BEGIN

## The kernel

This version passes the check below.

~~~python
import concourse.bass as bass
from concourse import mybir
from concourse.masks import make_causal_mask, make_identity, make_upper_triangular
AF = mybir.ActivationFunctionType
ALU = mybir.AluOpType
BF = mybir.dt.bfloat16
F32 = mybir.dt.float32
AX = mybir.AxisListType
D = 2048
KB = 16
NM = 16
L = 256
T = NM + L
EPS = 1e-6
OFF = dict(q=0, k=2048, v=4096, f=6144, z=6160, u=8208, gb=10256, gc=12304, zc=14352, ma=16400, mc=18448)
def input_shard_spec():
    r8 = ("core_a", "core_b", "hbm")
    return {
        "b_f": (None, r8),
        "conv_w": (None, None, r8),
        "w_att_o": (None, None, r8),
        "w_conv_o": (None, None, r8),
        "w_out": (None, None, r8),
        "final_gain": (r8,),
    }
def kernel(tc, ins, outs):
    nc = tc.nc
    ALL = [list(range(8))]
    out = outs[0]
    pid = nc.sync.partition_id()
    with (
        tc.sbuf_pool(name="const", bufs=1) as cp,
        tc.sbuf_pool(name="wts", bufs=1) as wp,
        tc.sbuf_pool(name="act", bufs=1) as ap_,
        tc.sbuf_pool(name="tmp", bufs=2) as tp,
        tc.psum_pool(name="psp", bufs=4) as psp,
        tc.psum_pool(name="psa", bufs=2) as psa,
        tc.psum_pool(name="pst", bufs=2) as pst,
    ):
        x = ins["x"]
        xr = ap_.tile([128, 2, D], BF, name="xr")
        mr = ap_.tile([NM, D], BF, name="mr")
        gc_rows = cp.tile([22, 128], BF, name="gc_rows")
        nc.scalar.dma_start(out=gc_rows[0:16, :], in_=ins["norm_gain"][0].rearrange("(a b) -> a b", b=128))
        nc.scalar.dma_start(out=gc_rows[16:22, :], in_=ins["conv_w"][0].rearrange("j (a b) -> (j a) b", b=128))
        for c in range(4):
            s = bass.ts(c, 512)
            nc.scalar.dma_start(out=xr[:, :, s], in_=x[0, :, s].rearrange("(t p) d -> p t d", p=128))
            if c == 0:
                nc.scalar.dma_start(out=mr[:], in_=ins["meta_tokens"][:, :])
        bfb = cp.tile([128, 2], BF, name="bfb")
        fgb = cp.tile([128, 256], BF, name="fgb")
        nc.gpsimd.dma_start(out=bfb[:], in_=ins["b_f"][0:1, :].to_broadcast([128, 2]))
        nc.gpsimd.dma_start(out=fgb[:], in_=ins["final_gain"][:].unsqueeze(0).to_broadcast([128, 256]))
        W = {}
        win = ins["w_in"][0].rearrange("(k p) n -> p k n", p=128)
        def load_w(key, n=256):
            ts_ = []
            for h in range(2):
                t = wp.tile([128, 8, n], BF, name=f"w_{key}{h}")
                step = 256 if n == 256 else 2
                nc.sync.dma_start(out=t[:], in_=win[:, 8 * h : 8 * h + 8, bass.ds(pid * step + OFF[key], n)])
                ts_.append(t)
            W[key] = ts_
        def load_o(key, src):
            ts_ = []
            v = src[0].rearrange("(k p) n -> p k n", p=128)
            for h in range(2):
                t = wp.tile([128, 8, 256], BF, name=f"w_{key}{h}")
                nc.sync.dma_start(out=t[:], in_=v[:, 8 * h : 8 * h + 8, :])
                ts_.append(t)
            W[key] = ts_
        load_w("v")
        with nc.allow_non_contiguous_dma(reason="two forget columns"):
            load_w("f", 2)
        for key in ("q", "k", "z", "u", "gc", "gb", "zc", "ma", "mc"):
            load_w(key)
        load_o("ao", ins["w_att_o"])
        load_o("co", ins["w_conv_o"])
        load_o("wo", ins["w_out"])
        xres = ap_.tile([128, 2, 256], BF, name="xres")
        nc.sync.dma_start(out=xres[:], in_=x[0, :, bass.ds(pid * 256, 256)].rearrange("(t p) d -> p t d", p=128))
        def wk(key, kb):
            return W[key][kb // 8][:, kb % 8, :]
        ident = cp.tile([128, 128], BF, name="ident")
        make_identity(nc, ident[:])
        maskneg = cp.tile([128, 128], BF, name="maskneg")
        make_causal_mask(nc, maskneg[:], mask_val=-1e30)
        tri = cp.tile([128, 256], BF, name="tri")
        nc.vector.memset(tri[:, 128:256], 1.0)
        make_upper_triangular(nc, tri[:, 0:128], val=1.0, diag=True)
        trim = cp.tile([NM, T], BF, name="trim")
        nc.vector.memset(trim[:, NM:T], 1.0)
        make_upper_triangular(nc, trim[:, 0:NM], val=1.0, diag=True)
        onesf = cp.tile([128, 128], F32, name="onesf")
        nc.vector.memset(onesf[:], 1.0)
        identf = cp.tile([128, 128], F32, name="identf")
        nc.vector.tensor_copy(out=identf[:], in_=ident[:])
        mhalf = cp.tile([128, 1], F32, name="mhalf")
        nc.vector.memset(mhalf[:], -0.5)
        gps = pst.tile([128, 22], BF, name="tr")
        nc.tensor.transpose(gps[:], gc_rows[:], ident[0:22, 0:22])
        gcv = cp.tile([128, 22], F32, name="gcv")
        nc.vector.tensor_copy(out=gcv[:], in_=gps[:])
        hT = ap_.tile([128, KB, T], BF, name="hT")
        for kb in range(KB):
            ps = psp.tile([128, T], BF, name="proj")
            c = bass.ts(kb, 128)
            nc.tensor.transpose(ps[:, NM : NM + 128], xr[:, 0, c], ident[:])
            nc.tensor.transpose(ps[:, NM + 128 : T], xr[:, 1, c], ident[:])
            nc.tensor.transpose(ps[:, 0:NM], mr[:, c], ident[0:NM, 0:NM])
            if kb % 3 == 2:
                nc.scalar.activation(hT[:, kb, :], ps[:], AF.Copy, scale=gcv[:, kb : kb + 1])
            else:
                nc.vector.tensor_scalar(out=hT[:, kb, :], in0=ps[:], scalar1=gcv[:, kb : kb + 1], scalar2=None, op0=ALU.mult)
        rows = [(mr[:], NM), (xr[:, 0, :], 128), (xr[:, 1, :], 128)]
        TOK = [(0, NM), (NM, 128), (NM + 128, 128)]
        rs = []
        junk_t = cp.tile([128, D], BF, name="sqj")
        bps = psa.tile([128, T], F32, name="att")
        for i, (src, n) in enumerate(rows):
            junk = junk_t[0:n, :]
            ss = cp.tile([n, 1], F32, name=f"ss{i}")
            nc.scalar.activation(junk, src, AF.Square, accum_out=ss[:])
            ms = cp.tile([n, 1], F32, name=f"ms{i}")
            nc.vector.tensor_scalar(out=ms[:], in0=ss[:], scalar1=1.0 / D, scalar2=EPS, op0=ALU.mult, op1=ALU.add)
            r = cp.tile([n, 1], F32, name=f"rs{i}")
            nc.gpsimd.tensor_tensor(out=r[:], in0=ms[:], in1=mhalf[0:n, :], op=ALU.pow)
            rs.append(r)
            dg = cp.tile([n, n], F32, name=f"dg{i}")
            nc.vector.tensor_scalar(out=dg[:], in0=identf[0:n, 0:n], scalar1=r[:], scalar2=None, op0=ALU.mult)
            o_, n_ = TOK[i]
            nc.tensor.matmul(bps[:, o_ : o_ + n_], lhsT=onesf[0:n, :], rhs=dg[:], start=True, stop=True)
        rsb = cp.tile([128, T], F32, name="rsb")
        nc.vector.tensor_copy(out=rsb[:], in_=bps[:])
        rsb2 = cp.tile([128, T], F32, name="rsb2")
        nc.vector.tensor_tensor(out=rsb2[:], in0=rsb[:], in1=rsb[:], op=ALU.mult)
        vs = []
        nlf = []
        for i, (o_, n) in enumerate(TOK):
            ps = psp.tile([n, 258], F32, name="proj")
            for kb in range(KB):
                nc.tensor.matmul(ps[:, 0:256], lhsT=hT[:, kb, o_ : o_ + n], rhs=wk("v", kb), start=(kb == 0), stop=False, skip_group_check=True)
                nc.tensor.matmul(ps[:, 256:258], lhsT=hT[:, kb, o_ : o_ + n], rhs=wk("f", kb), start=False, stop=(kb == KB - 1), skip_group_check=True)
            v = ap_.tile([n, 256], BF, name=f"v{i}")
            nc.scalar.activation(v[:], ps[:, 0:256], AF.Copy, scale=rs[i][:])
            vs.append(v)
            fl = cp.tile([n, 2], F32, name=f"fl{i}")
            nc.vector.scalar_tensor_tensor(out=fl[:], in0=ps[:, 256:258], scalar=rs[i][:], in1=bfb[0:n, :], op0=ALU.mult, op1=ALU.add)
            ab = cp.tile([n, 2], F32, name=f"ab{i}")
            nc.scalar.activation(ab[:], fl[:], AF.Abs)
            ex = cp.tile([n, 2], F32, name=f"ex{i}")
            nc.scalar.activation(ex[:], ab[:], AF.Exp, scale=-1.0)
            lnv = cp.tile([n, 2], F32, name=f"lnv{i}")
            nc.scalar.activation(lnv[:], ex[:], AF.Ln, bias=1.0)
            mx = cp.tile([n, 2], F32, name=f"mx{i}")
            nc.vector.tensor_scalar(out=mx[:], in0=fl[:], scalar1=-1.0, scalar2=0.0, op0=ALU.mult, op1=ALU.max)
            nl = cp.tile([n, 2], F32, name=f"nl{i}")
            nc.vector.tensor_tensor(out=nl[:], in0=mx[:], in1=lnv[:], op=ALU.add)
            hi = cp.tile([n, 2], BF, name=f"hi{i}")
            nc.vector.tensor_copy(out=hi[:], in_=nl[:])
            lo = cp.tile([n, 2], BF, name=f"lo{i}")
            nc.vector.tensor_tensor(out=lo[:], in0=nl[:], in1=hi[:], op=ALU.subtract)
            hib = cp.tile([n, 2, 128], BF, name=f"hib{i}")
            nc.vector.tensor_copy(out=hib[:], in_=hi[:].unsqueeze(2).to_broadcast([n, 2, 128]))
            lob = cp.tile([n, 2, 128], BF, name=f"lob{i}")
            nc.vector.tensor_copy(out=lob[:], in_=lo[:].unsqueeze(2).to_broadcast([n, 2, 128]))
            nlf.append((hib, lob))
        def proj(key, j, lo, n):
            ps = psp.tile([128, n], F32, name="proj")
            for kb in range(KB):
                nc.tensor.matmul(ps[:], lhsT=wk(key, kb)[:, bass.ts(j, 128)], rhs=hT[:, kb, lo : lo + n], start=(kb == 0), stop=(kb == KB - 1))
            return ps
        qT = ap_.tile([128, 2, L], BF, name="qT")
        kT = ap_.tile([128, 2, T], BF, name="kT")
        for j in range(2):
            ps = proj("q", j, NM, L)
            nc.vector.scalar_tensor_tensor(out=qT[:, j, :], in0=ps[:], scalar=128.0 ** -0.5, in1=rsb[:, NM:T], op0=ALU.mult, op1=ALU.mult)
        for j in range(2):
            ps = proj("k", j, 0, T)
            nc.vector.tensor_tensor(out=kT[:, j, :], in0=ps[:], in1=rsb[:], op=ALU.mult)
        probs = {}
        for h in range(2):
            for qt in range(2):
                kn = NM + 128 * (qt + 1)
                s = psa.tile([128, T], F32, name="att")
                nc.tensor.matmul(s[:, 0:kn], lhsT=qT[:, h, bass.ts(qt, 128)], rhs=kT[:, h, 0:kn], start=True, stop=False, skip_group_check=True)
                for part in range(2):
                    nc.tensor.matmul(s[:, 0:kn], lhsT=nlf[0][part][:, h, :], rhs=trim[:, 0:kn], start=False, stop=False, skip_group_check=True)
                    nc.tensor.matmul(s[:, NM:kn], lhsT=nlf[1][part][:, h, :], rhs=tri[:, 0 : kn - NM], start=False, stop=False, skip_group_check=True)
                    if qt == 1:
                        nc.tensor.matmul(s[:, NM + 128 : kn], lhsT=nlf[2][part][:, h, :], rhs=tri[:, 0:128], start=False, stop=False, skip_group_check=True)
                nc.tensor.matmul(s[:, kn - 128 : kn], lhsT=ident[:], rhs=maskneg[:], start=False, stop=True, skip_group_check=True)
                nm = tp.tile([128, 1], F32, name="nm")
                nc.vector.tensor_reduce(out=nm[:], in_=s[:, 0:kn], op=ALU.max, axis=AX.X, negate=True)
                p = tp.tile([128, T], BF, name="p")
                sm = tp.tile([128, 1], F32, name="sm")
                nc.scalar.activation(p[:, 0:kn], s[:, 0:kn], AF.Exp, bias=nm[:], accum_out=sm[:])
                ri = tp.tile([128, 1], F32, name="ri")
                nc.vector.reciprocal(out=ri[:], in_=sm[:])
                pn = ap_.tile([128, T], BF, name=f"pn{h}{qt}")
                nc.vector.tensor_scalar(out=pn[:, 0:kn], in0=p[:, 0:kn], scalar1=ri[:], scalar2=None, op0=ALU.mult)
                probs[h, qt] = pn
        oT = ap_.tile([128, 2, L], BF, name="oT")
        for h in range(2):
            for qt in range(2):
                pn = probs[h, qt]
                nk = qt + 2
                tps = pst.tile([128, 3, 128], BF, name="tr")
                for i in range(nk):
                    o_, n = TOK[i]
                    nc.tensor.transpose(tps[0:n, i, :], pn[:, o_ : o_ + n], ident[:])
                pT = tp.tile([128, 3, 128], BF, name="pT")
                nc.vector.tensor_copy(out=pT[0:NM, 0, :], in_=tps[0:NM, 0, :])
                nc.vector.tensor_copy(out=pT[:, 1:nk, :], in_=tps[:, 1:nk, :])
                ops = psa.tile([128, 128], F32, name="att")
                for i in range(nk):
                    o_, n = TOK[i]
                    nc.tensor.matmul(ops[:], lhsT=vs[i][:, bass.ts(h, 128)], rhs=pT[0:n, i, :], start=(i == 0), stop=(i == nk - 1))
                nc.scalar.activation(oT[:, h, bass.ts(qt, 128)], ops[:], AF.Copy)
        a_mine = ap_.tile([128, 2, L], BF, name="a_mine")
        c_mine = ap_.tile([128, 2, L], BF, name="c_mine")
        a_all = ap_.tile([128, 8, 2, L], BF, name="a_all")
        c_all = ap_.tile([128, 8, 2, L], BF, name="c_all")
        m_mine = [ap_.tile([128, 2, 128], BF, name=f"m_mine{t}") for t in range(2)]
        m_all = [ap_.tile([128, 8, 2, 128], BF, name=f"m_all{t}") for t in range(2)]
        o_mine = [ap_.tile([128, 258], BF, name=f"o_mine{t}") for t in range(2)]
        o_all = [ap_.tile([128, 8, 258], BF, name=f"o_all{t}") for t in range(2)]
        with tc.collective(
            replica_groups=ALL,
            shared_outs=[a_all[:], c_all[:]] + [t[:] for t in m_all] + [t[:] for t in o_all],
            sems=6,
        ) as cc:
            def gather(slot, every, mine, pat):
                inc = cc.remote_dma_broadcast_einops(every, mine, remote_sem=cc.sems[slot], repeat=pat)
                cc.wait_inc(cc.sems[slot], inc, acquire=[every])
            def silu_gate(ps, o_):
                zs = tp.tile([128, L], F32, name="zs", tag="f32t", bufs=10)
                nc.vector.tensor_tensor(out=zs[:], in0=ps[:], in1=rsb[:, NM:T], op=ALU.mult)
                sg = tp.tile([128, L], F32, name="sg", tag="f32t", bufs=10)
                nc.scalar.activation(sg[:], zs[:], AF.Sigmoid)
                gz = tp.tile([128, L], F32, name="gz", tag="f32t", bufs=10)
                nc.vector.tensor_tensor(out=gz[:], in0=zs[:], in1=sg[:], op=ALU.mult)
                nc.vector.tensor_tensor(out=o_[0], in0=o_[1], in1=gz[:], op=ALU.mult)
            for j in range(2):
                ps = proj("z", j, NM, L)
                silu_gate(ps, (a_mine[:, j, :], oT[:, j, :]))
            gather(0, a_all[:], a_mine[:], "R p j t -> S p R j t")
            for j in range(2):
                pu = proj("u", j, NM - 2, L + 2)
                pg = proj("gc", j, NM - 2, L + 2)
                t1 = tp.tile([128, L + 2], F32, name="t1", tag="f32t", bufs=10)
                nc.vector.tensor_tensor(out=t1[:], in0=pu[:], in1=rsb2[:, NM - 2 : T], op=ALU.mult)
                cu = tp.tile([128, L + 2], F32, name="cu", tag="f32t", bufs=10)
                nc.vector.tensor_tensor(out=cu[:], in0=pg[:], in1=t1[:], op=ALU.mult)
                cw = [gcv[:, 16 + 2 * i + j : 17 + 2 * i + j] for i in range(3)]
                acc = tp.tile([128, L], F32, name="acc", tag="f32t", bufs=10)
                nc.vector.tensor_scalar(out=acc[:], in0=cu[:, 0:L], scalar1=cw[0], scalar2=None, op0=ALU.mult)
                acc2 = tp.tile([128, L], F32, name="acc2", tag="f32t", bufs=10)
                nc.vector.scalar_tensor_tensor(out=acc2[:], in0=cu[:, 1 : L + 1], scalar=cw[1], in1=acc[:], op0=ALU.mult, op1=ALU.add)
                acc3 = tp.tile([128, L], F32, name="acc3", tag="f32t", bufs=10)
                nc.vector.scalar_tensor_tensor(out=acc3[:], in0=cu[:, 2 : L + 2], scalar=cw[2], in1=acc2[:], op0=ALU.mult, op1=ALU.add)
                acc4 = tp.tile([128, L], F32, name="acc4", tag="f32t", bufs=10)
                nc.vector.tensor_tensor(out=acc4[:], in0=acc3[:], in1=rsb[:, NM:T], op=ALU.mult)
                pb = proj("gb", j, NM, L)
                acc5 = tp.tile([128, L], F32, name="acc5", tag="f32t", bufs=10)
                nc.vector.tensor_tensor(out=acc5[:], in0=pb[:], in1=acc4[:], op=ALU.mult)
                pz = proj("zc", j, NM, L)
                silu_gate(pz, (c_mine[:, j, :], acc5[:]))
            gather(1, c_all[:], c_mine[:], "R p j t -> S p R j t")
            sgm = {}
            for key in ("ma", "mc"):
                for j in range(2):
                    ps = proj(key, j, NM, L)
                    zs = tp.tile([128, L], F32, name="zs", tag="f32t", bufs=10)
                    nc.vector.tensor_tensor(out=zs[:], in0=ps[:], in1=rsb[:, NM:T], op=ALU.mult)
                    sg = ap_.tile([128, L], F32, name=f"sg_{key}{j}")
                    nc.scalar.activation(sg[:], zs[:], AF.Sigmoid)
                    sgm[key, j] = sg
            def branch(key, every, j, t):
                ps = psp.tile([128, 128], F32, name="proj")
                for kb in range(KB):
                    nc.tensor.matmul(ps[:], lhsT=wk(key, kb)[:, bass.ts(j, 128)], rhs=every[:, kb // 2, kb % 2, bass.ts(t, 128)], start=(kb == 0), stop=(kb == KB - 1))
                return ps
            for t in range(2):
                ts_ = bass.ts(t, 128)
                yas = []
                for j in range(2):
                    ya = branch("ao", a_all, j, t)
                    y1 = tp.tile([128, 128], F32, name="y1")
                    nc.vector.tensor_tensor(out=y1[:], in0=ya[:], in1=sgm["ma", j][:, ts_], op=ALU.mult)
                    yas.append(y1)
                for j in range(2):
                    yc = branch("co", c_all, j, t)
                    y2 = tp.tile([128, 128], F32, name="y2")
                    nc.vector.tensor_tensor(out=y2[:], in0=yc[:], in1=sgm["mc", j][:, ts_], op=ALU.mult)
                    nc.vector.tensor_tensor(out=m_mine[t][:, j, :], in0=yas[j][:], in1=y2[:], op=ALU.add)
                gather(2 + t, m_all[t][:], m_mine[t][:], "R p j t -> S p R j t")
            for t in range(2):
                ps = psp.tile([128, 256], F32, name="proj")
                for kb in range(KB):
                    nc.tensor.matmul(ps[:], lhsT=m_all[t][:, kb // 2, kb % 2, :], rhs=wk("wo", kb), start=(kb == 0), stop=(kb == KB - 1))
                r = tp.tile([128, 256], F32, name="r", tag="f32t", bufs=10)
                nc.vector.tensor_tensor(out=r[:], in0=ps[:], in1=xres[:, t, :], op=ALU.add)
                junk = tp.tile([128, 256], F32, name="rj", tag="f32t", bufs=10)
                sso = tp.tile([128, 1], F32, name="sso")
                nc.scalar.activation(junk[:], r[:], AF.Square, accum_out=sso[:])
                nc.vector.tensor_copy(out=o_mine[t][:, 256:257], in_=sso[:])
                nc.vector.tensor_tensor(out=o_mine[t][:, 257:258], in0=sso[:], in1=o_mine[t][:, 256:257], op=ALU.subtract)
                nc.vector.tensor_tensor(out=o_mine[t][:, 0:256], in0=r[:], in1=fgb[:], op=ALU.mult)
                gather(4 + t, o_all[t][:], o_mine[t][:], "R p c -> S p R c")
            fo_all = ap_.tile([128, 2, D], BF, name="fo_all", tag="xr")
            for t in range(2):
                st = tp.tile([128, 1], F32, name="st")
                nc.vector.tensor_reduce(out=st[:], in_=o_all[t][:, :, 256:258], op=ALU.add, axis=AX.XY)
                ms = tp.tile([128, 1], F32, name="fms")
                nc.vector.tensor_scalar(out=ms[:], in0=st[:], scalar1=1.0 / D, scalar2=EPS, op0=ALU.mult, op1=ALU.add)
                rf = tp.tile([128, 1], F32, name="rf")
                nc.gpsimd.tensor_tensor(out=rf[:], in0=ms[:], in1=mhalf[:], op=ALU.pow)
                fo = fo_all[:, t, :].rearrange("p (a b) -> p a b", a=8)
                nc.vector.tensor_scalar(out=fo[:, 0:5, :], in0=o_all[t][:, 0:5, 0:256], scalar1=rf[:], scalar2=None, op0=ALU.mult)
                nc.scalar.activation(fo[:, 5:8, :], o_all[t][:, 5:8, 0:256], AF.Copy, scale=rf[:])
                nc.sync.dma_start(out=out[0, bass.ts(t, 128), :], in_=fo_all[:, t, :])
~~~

END
BEGIN

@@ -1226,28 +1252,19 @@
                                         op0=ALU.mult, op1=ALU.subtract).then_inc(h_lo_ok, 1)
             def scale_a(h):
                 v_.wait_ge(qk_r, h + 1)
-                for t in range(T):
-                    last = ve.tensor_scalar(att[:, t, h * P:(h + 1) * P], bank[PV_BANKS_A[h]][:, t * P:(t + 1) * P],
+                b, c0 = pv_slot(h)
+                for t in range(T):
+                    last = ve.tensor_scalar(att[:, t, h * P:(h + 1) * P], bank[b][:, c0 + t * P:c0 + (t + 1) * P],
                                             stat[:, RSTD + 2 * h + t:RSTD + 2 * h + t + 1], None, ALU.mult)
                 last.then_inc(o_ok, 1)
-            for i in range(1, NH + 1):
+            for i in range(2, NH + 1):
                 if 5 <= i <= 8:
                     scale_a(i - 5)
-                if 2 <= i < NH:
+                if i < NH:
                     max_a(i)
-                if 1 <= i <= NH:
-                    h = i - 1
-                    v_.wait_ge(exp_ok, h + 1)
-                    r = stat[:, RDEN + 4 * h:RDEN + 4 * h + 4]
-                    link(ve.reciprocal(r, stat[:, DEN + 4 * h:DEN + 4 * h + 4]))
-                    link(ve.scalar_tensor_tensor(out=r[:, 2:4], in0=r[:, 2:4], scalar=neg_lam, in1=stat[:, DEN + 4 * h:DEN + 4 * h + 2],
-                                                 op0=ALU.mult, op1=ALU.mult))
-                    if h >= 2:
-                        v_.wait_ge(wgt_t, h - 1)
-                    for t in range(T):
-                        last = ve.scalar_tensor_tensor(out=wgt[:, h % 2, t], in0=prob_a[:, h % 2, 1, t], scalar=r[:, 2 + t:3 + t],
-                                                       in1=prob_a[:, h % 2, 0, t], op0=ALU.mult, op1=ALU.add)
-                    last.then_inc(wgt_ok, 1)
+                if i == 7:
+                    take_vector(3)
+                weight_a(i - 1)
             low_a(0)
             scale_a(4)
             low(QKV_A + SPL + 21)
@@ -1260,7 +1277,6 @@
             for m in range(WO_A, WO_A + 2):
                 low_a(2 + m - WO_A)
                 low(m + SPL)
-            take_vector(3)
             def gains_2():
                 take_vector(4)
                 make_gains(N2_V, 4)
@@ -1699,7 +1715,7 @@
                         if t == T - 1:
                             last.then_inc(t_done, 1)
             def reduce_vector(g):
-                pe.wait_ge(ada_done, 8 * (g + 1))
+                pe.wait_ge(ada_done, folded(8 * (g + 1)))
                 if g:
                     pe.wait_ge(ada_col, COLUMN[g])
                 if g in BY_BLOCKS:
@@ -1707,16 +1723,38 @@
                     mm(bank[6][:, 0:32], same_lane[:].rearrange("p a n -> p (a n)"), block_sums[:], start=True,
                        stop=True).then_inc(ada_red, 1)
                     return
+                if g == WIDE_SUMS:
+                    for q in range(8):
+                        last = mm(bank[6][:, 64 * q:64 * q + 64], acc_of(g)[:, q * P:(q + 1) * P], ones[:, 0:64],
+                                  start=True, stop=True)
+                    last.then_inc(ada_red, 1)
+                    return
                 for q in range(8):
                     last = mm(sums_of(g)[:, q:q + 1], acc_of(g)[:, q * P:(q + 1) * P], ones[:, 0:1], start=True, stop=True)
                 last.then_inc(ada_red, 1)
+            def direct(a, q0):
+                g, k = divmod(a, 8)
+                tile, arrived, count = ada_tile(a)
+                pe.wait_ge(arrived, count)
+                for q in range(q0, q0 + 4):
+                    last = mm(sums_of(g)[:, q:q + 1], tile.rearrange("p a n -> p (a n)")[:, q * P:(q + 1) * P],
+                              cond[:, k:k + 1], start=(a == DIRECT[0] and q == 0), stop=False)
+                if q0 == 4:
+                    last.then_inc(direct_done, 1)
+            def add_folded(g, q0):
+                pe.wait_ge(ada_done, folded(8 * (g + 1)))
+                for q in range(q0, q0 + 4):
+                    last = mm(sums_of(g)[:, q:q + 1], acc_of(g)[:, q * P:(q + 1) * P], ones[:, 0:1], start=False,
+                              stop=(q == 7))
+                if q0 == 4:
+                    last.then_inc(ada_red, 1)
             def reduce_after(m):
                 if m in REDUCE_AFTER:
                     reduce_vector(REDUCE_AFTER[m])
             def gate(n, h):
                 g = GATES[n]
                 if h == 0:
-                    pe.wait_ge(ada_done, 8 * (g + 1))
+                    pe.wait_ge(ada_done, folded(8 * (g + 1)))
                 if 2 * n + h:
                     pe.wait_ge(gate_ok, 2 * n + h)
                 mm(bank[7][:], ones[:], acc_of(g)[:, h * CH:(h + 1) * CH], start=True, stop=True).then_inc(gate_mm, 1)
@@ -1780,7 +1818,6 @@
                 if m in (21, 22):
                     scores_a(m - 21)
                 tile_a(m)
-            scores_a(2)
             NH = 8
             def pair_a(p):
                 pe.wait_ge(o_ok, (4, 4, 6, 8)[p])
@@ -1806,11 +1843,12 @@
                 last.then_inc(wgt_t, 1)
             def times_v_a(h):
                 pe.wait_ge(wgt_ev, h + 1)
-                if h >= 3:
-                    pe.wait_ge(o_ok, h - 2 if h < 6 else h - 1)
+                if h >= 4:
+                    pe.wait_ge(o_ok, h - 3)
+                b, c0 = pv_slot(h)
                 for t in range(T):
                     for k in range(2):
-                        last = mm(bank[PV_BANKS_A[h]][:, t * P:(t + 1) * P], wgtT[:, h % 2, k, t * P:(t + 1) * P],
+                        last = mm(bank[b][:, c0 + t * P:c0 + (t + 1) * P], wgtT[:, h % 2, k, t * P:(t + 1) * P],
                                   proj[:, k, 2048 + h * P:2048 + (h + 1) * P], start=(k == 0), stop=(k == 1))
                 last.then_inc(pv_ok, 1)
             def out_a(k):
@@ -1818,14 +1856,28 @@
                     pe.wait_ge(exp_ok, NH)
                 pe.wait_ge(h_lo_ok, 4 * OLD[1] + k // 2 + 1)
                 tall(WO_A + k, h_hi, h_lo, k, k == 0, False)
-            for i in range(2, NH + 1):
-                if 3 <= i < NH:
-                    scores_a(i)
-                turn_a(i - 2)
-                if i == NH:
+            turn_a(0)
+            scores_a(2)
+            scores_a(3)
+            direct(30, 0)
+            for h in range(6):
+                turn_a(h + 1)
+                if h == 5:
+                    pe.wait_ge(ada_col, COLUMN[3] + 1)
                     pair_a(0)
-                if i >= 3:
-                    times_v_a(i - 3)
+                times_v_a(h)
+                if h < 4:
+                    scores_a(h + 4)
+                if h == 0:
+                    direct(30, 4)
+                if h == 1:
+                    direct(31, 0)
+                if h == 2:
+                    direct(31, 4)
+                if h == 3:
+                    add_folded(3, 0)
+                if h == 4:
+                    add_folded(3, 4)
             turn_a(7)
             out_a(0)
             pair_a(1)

END

- Work item
Show the lines above that have the word "append".

- Response for this exercise
                ts_.append(t)
                ts_.append(t)
            rs.append(r)
            vs.append(v)
            nlf.append((hib, lob))
                    yas.append(y1)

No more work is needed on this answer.